Task ▸
For this exercise, return exactly the lines of the material below that begin at the one with "2, 3 follow" and stop after the one with "9. Values. The".

---

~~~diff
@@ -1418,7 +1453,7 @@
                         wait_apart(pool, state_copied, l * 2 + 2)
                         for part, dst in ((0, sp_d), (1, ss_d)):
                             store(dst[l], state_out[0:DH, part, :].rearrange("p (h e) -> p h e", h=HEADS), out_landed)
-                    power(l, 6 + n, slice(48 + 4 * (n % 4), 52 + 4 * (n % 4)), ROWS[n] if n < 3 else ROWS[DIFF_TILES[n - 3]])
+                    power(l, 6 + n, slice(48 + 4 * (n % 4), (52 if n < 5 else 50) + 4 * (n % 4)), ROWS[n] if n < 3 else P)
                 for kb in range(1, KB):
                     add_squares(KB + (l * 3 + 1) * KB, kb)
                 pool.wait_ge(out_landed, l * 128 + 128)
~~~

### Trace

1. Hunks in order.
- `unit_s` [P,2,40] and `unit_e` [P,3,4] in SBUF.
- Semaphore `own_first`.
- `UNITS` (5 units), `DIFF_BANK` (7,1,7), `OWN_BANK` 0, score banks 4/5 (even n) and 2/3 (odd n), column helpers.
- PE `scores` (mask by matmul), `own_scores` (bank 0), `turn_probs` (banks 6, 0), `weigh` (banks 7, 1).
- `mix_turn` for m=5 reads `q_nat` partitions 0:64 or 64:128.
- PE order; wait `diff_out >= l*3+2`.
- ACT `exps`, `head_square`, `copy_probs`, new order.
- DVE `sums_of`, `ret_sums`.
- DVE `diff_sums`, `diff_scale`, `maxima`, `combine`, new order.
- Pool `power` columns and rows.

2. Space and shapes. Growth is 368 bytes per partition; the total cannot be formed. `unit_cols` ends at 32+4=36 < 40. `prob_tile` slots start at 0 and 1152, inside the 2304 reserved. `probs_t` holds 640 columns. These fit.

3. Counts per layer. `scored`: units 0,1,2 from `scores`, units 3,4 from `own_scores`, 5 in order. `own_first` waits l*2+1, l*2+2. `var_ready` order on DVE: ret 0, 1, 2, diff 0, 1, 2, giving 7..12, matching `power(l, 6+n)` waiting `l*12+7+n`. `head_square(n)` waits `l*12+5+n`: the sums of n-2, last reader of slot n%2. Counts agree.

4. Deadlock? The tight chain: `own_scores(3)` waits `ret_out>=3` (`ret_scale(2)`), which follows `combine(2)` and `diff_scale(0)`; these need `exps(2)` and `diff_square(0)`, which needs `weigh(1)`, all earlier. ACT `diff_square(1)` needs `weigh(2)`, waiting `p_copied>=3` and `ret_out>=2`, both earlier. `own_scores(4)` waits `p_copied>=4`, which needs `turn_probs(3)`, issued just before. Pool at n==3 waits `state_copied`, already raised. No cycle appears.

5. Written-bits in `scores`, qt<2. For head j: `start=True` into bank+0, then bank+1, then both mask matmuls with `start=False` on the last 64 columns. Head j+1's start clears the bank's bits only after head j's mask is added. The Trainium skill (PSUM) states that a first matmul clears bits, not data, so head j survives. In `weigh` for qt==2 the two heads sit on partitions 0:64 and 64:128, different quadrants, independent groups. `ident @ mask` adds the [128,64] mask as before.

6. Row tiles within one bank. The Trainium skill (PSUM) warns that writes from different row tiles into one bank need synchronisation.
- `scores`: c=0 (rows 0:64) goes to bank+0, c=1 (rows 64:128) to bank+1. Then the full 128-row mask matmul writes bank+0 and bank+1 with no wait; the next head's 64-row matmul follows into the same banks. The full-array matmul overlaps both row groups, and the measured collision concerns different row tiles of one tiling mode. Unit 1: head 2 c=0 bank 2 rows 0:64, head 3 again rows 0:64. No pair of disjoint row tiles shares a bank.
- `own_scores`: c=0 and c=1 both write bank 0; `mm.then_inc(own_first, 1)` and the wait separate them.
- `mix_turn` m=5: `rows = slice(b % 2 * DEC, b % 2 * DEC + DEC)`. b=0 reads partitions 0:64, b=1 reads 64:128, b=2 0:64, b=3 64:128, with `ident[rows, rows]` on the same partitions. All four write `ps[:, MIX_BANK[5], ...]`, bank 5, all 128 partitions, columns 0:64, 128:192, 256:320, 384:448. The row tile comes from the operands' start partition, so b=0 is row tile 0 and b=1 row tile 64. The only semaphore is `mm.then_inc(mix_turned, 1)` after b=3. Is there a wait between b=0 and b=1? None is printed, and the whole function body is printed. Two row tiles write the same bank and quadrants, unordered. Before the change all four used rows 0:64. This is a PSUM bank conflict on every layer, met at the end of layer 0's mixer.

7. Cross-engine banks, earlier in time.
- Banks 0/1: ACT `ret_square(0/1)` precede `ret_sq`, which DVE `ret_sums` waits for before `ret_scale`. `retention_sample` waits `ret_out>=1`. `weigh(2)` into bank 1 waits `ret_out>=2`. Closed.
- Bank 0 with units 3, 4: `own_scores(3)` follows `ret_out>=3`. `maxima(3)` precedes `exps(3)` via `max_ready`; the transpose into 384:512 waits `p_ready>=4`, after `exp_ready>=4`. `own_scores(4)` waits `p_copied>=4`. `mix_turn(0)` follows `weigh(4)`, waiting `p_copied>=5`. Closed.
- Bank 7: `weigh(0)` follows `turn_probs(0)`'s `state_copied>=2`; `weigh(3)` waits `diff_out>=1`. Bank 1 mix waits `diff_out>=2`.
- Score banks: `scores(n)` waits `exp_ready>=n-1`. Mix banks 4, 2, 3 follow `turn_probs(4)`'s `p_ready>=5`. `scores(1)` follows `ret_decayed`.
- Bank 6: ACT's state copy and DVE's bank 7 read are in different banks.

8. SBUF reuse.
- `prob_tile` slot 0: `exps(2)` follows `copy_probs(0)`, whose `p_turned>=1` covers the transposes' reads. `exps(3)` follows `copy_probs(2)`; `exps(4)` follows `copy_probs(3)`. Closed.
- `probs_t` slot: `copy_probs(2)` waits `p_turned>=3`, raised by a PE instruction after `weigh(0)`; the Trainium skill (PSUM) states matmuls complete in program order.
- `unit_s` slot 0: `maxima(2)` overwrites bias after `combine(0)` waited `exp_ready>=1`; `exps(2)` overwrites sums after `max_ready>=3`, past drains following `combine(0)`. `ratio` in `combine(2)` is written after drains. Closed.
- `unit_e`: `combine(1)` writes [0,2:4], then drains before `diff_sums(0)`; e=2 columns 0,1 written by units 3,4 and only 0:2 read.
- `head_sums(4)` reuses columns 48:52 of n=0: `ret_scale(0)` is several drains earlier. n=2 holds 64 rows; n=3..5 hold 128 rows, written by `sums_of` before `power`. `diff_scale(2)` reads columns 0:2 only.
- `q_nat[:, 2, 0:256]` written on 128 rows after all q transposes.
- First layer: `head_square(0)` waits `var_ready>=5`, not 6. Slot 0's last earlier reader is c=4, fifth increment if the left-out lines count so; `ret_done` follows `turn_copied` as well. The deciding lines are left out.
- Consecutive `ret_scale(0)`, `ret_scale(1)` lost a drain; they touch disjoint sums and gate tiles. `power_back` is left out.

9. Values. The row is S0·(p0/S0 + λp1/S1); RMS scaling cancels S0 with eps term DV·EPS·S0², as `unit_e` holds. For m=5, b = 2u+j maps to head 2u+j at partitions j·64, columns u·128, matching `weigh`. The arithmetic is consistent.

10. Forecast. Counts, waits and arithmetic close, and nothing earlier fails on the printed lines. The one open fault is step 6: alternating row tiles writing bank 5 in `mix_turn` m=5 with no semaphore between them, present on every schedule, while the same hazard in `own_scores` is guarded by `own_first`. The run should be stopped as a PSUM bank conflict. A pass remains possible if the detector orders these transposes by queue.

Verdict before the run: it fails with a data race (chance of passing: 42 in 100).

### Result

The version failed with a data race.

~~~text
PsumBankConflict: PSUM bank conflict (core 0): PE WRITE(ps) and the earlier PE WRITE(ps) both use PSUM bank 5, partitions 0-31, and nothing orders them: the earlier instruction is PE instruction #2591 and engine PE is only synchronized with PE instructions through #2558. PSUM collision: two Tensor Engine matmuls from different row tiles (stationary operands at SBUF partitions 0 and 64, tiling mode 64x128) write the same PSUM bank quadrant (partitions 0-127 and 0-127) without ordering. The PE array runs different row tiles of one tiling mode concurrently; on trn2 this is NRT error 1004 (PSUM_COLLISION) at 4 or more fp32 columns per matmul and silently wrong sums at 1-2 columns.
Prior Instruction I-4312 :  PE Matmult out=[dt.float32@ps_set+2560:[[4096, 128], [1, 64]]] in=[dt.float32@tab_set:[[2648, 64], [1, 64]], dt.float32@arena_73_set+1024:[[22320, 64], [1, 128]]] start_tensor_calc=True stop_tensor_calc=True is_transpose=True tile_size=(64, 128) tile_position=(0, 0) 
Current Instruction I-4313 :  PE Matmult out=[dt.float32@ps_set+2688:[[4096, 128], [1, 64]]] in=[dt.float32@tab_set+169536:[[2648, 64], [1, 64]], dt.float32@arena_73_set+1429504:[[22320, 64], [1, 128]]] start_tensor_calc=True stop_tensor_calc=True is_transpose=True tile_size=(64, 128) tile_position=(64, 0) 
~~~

---

Response below ▸
- Score banks: `scores(n)` waits `exp_ready>=n-1`. Mix banks 4, 2, 3 follow `turn_probs(4)`'s `p_ready>=5`. `scores(1)` follows `ret_decayed`.
- Bank 6: ACT's state copy and DVE's bank 7 read are in different banks.

8. SBUF reuse.
- `prob_tile` slot 0: `exps(2)` follows `copy_probs(0)`, whose `p_turned>=1` covers the transposes' reads. `exps(3)` follows `copy_probs(2)`; `exps(4)` follows `copy_probs(3)`. Closed.
- `probs_t` slot: `copy_probs(2)` waits `p_turned>=3`, raised by a PE instruction after `weigh(0)`; the Trainium skill (PSUM) states matmuls complete in program order.
- `unit_s` slot 0: `maxima(2)` overwrites bias after `combine(0)` waited `exp_ready>=1`; `exps(2)` overwrites sums after `max_ready>=3`, past drains following `combine(0)`. `ratio` in `combine(2)` is written after drains. Closed.
- `unit_e`: `combine(1)` writes [0,2:4], then drains before `diff_sums(0)`; e=2 columns 0,1 written by units 3,4 and only 0:2 read.
- `head_sums(4)` reuses columns 48:52 of n=0: `ret_scale(0)` is several drains earlier. n=2 holds 64 rows; n=3..5 hold 128 rows, written by `sums_of` before `power`. `diff_scale(2)` reads columns 0:2 only.
- `q_nat[:, 2, 0:256]` written on 128 rows after all q transposes.
- First layer: `head_square(0)` waits `var_ready>=5`, not 6. Slot 0's last earlier reader is c=4, fifth increment if the left-out lines count so; `ret_done` follows `turn_copied` as well. The deciding lines are left out.
- Consecutive `ret_scale(0)`, `ret_scale(1)` lost a drain; they touch disjoint sums and gate tiles. `power_back` is left out.

9. Values. The row is S0·(p0/S0 + λp1/S1); RMS scaling cancels S0 with eps term DV·EPS·S0², as `unit_e` holds. For m=5, b = 2u+j maps to head 2u+j at partitions j·64, columns u·128, matching `weigh`. The arithmetic is consistent.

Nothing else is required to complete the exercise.